■ WHAT IS EXPECTED:
Beginning with the first line of the entries below, quote each line until you reach and include the line with "return t.reshape(b, l, n, d).transpose(0, 2, 1, 3)".

Records from a dataset

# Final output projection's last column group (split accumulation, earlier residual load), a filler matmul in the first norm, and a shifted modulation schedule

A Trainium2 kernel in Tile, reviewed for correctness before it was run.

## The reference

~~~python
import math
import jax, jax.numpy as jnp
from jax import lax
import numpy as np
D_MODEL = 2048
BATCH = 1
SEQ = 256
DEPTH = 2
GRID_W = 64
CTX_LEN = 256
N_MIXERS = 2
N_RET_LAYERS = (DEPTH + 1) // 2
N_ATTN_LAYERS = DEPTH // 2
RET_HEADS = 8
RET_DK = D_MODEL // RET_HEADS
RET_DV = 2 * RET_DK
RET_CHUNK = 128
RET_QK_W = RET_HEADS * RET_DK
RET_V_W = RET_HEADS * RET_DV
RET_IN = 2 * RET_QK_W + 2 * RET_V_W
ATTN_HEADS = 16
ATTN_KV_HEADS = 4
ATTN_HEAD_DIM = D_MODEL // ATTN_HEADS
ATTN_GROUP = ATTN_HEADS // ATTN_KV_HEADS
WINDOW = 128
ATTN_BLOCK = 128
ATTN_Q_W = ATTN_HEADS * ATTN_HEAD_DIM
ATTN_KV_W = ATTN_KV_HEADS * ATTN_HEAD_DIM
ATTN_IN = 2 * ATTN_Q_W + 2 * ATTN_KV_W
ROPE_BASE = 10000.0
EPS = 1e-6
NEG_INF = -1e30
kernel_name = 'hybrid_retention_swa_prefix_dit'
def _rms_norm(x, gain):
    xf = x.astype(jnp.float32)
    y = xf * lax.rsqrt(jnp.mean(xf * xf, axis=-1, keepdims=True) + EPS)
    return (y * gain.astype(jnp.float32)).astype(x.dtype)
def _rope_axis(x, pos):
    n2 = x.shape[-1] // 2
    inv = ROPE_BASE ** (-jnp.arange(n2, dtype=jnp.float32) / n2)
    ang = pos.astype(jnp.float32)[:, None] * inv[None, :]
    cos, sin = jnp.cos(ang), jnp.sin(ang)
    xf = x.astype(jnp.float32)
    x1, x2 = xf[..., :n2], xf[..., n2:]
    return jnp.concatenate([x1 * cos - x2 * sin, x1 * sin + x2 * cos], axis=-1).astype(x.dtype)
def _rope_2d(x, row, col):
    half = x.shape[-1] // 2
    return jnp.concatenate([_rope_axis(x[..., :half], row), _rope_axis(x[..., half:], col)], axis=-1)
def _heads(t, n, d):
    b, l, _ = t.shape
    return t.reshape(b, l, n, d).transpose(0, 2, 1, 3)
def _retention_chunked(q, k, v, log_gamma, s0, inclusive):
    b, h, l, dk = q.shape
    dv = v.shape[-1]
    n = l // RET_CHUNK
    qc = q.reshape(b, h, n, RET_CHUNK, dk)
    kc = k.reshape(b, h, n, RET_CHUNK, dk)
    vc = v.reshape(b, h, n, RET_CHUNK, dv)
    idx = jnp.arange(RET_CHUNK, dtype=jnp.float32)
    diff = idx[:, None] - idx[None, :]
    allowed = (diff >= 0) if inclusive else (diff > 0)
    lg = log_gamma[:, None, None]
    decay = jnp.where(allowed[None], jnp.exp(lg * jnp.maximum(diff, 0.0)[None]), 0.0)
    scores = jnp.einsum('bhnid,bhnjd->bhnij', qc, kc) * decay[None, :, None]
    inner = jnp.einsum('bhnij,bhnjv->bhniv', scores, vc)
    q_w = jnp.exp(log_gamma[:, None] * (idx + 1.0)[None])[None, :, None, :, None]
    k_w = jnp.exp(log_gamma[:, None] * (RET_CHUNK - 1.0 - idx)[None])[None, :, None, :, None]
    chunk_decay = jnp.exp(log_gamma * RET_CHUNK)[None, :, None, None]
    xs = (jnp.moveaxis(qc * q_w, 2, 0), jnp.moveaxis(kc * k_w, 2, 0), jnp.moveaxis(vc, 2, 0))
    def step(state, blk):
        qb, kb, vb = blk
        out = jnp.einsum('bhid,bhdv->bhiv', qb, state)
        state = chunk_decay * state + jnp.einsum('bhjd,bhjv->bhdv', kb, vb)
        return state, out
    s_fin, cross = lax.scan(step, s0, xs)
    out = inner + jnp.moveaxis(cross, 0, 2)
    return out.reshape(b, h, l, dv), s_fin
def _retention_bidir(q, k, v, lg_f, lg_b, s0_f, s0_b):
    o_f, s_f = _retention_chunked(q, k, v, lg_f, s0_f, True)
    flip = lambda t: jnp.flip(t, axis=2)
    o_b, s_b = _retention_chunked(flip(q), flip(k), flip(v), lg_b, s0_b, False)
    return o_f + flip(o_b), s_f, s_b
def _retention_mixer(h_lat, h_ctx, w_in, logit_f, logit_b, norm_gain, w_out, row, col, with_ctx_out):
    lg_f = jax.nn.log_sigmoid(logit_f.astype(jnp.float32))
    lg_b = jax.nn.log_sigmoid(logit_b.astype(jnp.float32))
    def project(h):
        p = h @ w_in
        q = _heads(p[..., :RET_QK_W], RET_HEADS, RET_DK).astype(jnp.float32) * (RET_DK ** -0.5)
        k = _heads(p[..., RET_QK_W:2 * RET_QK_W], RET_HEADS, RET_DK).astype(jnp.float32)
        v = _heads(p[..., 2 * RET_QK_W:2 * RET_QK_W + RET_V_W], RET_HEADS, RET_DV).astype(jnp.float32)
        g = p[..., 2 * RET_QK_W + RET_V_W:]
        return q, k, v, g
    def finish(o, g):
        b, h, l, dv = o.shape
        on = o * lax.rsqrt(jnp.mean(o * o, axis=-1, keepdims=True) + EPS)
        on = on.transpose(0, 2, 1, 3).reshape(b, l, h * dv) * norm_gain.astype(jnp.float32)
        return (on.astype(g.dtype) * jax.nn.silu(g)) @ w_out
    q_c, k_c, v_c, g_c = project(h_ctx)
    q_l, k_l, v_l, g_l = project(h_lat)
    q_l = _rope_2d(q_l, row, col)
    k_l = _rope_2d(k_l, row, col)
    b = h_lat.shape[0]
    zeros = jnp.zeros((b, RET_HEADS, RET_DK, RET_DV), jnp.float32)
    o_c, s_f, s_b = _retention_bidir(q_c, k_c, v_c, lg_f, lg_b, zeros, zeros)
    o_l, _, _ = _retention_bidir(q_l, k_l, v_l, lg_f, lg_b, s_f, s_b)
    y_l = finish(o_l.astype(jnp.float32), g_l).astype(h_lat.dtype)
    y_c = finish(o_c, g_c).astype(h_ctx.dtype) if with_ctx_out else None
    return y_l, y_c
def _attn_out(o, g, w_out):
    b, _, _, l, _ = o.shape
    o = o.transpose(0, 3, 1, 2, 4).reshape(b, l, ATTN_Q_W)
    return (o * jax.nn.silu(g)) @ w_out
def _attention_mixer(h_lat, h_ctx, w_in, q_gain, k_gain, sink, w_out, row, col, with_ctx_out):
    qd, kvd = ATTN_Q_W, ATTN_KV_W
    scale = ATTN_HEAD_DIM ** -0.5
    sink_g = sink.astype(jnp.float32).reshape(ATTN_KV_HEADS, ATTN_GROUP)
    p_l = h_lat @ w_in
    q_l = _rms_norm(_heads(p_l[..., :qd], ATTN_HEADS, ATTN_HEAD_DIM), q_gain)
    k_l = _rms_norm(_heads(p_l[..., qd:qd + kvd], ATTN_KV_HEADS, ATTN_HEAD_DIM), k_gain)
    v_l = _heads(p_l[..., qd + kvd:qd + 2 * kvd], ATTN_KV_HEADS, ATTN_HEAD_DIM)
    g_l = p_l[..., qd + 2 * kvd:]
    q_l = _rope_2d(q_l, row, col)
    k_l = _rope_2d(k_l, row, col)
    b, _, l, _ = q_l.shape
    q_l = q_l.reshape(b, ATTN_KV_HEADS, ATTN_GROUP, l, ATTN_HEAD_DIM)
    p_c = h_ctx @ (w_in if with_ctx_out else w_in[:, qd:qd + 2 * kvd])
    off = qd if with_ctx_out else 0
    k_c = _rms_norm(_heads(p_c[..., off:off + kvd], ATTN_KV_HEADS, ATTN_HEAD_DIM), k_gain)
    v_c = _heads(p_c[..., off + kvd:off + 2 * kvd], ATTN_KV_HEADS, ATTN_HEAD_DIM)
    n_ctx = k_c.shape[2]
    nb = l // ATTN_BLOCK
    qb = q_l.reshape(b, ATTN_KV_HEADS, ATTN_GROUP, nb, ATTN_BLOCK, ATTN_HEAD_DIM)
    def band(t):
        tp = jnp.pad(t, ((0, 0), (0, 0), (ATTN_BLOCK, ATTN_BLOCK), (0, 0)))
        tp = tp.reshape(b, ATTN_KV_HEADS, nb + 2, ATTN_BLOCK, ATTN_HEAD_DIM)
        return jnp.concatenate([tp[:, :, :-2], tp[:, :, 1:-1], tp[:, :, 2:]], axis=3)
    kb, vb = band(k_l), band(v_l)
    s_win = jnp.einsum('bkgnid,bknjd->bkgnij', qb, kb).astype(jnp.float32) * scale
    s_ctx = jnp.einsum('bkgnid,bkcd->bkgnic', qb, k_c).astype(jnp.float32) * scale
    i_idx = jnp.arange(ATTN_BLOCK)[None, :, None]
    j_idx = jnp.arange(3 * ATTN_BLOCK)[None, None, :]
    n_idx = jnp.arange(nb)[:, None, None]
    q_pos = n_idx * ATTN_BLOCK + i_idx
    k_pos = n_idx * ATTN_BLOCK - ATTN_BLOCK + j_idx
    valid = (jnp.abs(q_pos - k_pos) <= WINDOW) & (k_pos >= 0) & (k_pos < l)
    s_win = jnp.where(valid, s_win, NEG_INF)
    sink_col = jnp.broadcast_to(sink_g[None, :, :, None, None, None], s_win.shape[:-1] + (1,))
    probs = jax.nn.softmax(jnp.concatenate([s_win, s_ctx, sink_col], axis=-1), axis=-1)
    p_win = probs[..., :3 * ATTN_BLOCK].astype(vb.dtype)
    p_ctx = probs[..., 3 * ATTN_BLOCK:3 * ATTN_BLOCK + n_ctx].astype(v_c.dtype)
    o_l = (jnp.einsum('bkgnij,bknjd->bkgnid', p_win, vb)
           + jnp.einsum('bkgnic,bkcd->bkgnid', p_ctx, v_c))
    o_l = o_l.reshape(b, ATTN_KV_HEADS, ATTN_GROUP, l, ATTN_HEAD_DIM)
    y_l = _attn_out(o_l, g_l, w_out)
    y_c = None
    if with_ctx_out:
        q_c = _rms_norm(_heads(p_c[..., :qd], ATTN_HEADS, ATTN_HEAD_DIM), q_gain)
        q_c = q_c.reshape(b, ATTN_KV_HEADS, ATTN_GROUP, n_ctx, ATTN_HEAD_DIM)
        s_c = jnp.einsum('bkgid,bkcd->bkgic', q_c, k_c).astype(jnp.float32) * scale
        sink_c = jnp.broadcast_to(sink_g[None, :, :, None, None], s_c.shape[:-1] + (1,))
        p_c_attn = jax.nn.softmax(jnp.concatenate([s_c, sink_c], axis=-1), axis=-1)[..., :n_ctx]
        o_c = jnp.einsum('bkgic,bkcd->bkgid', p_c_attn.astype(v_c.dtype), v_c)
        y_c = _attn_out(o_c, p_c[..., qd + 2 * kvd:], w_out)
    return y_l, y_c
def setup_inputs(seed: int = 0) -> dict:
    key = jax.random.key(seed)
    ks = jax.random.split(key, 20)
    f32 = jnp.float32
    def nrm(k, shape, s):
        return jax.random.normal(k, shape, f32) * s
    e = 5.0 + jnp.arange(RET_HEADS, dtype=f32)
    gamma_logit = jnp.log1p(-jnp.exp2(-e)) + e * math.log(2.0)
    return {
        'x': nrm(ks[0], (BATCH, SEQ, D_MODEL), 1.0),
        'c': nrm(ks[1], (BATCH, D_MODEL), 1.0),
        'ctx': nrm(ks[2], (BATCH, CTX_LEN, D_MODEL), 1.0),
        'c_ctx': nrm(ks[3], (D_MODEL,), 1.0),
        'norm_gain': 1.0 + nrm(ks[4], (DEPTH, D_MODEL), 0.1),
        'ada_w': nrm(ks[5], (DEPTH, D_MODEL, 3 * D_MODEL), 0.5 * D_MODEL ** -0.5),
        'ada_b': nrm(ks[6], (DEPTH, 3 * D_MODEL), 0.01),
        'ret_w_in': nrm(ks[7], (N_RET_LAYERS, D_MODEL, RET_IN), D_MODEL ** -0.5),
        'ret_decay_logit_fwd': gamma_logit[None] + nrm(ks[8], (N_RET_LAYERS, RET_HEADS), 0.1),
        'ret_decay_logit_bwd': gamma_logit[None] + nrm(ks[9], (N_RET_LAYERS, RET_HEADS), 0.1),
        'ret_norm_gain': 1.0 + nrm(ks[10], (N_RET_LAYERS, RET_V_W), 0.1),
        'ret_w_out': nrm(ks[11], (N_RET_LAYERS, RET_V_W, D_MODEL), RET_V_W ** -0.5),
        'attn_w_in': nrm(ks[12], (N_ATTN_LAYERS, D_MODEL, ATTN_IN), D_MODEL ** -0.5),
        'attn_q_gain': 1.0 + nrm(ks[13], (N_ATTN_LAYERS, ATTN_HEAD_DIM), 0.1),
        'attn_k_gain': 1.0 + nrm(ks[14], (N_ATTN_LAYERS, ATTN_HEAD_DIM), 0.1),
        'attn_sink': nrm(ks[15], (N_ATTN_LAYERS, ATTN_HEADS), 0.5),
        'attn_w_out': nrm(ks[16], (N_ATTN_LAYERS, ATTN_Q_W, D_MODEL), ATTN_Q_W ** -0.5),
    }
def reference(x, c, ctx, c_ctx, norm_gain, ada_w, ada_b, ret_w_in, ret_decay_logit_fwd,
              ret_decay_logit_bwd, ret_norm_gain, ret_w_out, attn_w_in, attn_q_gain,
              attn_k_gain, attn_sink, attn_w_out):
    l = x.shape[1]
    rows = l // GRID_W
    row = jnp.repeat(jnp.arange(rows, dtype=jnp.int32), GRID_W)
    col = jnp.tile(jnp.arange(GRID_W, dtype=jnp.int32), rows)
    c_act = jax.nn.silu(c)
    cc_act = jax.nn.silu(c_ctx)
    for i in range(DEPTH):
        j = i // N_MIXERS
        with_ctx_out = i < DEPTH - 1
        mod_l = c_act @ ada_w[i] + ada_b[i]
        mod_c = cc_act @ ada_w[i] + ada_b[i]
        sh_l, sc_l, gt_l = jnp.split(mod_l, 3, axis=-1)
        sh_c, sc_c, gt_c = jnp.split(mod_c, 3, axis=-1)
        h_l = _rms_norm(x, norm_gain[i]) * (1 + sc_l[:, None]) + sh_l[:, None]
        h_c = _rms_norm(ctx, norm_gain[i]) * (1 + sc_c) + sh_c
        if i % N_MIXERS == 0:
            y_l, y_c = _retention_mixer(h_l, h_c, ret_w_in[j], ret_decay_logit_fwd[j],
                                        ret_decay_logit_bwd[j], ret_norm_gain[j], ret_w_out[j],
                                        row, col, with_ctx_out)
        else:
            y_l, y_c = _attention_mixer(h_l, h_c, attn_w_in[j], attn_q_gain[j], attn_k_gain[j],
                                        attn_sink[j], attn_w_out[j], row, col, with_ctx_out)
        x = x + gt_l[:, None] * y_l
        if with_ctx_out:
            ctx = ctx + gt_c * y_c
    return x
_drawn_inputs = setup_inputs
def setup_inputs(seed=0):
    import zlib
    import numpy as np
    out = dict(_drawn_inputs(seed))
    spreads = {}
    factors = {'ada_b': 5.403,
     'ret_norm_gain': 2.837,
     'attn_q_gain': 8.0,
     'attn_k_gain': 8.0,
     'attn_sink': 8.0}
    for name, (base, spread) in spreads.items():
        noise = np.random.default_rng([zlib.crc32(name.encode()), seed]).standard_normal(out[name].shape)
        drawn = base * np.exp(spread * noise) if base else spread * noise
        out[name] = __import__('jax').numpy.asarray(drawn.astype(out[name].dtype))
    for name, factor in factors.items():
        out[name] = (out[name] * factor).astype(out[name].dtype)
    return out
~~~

■ SOLUTION TO THE PROBLEM:
# Final output projection's last column group (split accumulation, earlier residual load), a filler matmul in the first norm, and a shifted modulation schedule

A Trainium2 kernel in Tile, reviewed for correctness before it was run.

## The reference

~~~python
import math
import jax, jax.numpy as jnp
from jax import lax
import numpy as np
D_MODEL = 2048
BATCH = 1
SEQ = 256
DEPTH = 2
GRID_W = 64
CTX_LEN = 256
N_MIXERS = 2
N_RET_LAYERS = (DEPTH + 1) // 2
N_ATTN_LAYERS = DEPTH // 2
RET_HEADS = 8
RET_DK = D_MODEL // RET_HEADS
RET_DV = 2 * RET_DK
RET_CHUNK = 128
RET_QK_W = RET_HEADS * RET_DK
RET_V_W = RET_HEADS * RET_DV
RET_IN = 2 * RET_QK_W + 2 * RET_V_W
ATTN_HEADS = 16
ATTN_KV_HEADS = 4
ATTN_HEAD_DIM = D_MODEL // ATTN_HEADS
ATTN_GROUP = ATTN_HEADS // ATTN_KV_HEADS
WINDOW = 128
ATTN_BLOCK = 128
ATTN_Q_W = ATTN_HEADS * ATTN_HEAD_DIM
ATTN_KV_W = ATTN_KV_HEADS * ATTN_HEAD_DIM
ATTN_IN = 2 * ATTN_Q_W + 2 * ATTN_KV_W
ROPE_BASE = 10000.0
EPS = 1e-6
NEG_INF = -1e30
kernel_name = 'hybrid_retention_swa_prefix_dit'
def _rms_norm(x, gain):
    xf = x.astype(jnp.float32)
    y = xf * lax.rsqrt(jnp.mean(xf * xf, axis=-1, keepdims=True) + EPS)
    return (y * gain.astype(jnp.float32)).astype(x.dtype)
def _rope_axis(x, pos):
    n2 = x.shape[-1] // 2
    inv = ROPE_BASE ** (-jnp.arange(n2, dtype=jnp.float32) / n2)
    ang = pos.astype(jnp.float32)[:, None] * inv[None, :]
    cos, sin = jnp.cos(ang), jnp.sin(ang)
    xf = x.astype(jnp.float32)
    x1, x2 = xf[..., :n2], xf[..., n2:]
    return jnp.concatenate([x1 * cos - x2 * sin, x1 * sin + x2 * cos], axis=-1).astype(x.dtype)
def _rope_2d(x, row, col):
    half = x.shape[-1] // 2
    return jnp.concatenate([_rope_axis(x[..., :half], row), _rope_axis(x[..., half:], col)], axis=-1)
def _heads(t, n, d):
    b, l, _ = t.shape
    return t.reshape(b, l, n, d).transpose(0, 2, 1, 3)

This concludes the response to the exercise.